__Assignment__. Only the lines from the start of the entries through the line with "MEM_DH = 128" are wanted; please output them exactly.

(Records excerpted from a collection)
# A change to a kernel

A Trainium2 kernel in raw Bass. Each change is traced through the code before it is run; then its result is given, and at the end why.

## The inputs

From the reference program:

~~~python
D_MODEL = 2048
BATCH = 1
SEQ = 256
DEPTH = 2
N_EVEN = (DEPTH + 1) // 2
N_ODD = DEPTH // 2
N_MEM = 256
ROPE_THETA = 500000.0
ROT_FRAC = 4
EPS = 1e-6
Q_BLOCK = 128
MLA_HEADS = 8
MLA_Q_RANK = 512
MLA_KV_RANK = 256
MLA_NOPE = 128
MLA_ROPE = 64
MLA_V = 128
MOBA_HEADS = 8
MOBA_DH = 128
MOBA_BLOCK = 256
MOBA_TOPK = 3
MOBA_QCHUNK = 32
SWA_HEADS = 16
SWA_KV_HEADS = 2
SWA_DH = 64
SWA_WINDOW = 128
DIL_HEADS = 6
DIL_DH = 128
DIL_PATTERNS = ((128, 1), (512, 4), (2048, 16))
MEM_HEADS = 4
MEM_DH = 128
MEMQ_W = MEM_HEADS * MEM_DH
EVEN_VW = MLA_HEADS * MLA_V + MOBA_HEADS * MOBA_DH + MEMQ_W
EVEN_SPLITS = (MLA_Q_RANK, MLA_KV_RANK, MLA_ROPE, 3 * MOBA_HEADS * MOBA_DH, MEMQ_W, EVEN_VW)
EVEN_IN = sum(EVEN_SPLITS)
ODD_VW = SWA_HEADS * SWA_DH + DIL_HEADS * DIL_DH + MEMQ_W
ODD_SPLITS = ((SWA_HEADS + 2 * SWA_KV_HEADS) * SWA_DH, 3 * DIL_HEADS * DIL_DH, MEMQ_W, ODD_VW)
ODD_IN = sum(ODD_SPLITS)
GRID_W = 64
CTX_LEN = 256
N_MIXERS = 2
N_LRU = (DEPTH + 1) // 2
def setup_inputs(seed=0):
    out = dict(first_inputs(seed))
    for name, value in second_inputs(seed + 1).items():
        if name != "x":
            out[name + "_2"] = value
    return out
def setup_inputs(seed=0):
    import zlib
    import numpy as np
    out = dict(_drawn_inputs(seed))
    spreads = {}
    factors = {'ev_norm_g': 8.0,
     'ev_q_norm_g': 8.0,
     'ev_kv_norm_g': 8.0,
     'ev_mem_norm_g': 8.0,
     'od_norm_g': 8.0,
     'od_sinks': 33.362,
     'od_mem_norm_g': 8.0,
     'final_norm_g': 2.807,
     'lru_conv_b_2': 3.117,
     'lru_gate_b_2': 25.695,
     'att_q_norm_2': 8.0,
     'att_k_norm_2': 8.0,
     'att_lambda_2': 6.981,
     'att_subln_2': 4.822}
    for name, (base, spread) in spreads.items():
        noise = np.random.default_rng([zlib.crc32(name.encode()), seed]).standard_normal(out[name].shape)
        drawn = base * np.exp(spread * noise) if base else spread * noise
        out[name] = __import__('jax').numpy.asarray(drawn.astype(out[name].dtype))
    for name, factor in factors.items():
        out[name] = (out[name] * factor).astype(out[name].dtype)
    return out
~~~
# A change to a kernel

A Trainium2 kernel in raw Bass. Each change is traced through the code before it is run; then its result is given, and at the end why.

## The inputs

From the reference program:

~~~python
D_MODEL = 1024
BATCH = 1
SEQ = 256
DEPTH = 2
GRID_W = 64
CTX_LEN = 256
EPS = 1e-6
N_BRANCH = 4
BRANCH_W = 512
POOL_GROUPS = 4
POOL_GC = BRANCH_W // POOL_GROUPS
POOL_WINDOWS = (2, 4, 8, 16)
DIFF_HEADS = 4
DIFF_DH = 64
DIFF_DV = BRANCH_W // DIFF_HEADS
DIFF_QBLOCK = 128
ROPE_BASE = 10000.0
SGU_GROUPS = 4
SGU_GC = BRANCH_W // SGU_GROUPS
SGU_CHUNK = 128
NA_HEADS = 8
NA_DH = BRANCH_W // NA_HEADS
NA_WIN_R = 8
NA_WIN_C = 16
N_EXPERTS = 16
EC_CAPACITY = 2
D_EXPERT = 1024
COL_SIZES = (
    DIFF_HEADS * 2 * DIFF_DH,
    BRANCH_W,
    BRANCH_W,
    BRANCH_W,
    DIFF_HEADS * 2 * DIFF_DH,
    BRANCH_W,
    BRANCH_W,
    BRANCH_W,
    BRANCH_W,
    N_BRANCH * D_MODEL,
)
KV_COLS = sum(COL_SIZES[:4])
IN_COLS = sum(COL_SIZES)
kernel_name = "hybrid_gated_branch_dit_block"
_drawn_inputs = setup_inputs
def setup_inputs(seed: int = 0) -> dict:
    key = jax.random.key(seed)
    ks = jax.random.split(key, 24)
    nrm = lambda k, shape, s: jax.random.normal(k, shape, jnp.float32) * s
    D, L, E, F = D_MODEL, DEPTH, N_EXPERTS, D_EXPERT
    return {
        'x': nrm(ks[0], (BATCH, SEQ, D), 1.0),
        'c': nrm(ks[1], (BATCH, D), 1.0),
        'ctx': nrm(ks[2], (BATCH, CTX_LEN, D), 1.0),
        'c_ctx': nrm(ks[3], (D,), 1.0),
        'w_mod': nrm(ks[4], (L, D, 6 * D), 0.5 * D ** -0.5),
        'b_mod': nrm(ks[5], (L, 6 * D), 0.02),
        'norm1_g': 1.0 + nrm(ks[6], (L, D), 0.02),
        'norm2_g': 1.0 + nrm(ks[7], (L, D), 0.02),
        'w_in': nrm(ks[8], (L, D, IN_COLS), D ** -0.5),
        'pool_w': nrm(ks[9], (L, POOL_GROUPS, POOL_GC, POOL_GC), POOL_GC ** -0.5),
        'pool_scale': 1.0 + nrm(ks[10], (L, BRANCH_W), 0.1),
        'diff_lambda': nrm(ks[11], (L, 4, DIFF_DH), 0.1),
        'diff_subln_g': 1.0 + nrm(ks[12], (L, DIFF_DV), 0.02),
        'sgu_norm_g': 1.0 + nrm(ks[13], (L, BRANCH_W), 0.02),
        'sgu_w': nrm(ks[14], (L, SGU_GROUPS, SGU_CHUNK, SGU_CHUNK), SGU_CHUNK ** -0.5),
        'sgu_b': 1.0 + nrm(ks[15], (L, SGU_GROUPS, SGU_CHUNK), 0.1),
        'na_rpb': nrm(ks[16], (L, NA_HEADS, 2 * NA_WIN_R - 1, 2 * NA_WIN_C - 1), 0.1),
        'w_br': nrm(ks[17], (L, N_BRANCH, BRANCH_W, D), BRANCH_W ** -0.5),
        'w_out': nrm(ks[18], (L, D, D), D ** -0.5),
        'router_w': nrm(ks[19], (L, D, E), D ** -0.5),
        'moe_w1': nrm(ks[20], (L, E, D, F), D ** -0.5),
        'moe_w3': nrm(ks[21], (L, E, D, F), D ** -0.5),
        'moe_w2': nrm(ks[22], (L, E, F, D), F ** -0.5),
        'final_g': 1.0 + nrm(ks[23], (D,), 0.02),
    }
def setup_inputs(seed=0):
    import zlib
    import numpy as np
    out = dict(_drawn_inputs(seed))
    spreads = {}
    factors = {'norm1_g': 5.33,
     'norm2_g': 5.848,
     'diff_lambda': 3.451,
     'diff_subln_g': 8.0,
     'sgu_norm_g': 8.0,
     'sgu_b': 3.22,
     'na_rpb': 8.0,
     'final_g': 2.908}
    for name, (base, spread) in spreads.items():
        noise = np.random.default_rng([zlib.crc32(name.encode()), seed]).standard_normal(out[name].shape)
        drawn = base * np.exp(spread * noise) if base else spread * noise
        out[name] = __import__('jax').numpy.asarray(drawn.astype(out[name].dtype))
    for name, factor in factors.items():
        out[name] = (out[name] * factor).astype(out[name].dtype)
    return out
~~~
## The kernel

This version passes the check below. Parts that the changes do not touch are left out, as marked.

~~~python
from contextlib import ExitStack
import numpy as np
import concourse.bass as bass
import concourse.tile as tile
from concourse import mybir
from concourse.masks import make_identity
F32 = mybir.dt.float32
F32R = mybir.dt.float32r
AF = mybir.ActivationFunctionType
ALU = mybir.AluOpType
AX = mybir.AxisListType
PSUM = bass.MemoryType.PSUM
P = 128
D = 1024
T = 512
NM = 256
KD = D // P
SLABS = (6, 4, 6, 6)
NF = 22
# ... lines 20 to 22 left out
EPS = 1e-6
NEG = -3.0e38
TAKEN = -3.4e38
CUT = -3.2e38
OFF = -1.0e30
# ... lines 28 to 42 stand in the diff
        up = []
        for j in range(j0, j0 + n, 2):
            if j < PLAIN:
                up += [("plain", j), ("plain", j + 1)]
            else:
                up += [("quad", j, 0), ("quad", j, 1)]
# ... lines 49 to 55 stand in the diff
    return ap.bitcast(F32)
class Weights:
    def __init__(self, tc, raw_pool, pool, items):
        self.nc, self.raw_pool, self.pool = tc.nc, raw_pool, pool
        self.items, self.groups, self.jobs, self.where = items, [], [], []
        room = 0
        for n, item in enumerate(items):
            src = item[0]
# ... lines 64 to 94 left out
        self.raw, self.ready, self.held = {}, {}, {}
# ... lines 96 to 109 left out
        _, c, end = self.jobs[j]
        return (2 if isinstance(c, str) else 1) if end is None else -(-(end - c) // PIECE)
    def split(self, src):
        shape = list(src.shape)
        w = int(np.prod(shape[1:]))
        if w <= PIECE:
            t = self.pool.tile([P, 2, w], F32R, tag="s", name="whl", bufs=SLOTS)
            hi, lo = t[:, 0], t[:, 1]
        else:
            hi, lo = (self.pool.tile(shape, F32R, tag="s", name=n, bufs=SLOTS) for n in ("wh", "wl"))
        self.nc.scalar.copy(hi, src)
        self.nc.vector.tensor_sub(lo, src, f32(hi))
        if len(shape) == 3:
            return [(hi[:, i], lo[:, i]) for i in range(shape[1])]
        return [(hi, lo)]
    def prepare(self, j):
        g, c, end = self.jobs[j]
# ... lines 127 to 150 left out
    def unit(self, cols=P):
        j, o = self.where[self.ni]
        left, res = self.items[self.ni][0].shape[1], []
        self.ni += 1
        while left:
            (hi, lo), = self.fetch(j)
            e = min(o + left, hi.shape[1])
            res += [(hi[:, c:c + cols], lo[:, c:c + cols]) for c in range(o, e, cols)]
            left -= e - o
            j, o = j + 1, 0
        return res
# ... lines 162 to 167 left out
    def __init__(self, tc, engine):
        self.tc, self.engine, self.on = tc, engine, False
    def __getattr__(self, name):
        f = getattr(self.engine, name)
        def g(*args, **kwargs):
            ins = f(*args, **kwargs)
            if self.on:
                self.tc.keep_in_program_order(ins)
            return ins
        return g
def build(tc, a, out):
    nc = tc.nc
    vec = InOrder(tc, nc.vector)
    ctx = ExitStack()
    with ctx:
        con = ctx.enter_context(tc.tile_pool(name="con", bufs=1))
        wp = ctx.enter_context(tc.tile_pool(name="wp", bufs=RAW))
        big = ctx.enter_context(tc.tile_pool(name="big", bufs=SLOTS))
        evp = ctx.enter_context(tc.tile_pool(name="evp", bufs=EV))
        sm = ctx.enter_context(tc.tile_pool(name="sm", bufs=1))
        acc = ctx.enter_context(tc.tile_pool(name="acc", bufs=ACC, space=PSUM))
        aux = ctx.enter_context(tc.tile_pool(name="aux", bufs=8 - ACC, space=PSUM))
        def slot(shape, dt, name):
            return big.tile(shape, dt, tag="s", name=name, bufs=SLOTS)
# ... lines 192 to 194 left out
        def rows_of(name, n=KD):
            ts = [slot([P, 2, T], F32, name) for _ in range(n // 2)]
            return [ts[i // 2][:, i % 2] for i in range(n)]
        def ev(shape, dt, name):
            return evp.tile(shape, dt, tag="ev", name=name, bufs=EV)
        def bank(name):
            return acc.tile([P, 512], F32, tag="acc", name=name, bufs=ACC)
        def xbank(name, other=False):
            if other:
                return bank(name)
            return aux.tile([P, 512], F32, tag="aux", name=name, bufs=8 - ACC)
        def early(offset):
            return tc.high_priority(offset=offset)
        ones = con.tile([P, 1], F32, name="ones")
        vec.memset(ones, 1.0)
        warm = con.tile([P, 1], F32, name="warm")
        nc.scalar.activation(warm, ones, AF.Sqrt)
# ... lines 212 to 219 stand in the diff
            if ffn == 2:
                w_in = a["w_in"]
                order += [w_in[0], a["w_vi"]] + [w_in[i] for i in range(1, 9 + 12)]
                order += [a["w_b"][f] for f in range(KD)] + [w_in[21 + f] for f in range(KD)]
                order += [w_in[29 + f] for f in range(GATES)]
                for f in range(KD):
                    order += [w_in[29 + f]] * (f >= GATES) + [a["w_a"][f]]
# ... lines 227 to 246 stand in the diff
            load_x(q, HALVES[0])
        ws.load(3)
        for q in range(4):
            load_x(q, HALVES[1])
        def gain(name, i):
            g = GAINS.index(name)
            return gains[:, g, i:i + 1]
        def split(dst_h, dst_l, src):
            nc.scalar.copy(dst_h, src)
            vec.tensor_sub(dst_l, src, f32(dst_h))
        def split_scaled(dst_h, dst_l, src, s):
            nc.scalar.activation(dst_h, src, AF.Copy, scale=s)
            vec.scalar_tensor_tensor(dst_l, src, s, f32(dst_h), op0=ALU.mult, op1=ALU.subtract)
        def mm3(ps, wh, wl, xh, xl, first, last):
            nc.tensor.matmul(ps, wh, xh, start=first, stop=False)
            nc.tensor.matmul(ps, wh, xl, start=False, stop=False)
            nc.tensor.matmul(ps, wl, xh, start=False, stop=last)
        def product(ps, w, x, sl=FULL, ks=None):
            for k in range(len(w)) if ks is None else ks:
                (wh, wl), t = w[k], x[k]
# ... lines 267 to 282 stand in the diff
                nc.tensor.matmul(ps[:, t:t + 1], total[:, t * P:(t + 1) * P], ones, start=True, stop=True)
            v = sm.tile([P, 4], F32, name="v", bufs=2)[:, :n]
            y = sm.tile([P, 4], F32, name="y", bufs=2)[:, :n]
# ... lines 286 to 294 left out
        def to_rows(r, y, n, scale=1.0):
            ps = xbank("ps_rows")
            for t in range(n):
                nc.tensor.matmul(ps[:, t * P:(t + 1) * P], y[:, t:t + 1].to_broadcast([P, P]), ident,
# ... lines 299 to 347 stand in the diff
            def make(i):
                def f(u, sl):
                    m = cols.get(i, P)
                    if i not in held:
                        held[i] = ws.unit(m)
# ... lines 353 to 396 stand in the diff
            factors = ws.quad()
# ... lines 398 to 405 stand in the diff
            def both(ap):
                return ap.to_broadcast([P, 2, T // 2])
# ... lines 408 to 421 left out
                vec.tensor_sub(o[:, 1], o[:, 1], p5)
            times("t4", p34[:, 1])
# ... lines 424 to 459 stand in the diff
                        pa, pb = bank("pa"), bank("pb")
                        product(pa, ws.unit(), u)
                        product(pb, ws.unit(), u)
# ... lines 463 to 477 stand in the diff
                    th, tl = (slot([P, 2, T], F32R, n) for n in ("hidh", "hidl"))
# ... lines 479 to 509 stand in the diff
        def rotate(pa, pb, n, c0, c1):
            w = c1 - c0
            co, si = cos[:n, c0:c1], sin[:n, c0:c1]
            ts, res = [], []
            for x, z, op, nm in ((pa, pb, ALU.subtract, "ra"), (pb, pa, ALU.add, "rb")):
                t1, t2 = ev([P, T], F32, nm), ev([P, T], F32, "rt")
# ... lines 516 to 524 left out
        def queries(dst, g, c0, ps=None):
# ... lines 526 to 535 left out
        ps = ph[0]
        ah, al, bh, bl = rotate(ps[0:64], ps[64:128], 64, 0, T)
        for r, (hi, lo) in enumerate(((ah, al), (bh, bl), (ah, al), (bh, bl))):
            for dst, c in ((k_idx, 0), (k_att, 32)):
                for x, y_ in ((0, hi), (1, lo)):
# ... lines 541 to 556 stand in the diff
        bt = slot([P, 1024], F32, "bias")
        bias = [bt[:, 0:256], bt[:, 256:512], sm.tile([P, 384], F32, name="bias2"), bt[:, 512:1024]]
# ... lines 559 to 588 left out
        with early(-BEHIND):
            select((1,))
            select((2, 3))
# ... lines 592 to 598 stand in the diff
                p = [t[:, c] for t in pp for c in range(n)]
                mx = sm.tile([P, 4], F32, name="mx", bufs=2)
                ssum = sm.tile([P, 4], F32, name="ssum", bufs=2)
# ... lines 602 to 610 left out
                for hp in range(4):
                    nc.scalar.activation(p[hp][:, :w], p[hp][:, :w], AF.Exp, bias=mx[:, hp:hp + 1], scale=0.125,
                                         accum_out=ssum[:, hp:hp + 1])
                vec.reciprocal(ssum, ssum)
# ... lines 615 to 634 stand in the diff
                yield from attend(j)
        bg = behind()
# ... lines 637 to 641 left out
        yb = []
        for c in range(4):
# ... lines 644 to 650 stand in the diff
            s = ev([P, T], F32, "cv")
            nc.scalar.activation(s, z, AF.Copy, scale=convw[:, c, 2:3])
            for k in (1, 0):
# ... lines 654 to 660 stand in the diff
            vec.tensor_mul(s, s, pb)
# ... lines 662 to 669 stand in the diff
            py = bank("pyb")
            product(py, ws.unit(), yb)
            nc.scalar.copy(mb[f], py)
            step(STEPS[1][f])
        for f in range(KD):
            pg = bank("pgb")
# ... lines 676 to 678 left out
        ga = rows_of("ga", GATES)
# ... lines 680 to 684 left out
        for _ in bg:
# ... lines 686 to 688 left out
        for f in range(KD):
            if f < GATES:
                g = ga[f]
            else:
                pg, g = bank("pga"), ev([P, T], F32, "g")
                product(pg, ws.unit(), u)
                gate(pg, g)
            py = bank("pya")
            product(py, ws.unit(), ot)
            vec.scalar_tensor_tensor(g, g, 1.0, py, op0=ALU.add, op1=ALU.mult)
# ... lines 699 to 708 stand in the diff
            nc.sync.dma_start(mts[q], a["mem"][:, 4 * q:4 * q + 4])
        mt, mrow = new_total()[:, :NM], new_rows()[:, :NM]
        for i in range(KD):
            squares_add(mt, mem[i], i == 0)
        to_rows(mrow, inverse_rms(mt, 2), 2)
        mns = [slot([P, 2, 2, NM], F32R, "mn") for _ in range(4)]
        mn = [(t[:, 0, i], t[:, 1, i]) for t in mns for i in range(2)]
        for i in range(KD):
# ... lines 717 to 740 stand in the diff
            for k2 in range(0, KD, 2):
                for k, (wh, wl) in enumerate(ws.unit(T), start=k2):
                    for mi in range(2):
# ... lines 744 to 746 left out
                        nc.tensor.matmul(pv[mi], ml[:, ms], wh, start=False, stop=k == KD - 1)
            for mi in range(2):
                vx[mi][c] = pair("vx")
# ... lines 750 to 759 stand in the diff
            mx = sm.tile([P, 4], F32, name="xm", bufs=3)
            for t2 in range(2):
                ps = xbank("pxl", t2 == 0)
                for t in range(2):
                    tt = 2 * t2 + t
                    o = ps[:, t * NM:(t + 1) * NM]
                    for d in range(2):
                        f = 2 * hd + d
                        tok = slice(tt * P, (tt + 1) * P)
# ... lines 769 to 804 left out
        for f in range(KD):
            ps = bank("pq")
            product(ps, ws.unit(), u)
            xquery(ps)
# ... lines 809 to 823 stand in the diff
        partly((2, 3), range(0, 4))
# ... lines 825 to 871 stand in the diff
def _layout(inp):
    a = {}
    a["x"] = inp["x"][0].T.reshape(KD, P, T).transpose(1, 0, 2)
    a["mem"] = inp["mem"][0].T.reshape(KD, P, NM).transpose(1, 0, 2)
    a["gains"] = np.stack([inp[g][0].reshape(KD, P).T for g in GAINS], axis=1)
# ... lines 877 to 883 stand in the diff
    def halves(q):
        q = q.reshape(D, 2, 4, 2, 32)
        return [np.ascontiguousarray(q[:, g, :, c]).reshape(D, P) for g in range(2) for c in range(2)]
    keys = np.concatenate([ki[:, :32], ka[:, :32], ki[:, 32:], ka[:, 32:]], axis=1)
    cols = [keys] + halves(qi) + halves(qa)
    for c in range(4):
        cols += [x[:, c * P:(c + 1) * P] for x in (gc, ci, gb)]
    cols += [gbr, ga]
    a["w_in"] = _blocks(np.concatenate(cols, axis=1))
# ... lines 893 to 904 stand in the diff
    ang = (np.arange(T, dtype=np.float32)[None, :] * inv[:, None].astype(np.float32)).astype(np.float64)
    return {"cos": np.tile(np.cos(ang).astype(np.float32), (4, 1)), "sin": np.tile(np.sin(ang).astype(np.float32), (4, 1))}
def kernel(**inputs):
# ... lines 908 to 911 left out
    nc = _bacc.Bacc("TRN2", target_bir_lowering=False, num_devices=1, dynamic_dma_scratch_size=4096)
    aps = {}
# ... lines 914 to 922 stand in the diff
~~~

__Output of the exercise__.
# A change to a kernel

A Trainium2 kernel in raw Bass. Each change is traced through the code before it is run; then its result is given, and at the end why.

## The inputs

From the reference program:

~~~python
D_MODEL = 2048
BATCH = 1
SEQ = 256
DEPTH = 2
N_EVEN = (DEPTH + 1) // 2
N_ODD = DEPTH // 2
N_MEM = 256
ROPE_THETA = 500000.0
ROT_FRAC = 4
EPS = 1e-6
Q_BLOCK = 128
MLA_HEADS = 8
MLA_Q_RANK = 512
MLA_KV_RANK = 256
MLA_NOPE = 128
MLA_ROPE = 64
MLA_V = 128
MOBA_HEADS = 8
MOBA_DH = 128
MOBA_BLOCK = 256
MOBA_TOPK = 3
MOBA_QCHUNK = 32
SWA_HEADS = 16
SWA_KV_HEADS = 2
SWA_DH = 64
SWA_WINDOW = 128
DIL_HEADS = 6
DIL_DH = 128
DIL_PATTERNS = ((128, 1), (512, 4), (2048, 16))
MEM_HEADS = 4
MEM_DH = 128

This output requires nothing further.